■ **TASK INSTRUCTIONS**
Once you reach the line containing "w_group: float32 [1024, 4]", reproduce it and every later line exactly, through the end of the data.

[Records contained in a dataset]

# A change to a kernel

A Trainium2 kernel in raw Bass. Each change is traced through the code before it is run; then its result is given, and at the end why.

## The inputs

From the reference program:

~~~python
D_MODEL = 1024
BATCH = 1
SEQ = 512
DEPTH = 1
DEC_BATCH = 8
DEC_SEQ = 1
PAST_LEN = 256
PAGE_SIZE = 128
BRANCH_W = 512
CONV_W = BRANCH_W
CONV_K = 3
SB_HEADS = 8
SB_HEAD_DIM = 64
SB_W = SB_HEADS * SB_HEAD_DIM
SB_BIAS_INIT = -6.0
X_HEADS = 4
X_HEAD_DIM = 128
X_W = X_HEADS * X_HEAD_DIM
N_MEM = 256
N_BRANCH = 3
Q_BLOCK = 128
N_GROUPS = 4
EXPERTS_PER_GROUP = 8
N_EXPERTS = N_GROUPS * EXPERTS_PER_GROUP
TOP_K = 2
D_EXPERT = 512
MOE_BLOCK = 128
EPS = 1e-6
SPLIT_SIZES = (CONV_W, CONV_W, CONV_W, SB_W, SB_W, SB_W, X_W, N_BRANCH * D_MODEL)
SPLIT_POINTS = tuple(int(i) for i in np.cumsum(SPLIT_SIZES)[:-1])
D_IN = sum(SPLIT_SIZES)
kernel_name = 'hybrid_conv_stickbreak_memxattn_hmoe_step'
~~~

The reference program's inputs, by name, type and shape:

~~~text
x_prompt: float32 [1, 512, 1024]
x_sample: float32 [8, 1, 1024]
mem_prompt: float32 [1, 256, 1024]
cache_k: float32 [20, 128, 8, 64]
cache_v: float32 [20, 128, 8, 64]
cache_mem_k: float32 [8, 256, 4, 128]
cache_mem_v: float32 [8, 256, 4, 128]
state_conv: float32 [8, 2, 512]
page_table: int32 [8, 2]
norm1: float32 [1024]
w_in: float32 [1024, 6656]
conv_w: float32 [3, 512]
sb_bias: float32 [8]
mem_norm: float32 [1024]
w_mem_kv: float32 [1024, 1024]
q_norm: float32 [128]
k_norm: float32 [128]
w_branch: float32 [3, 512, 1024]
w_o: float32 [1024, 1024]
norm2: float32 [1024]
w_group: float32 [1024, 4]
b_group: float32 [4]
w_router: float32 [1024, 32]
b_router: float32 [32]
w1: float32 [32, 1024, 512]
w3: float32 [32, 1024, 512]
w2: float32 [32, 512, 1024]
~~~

■ **REPLY TO THE TASK**
w_group: float32 [1024, 4]
b_group: float32 [4]
w_router: float32 [1024, 32]
b_router: float32 [32]
w1: float32 [32, 1024, 512]
w3: float32 [32, 1024, 512]
w2: float32 [32, 512, 1024]
~~~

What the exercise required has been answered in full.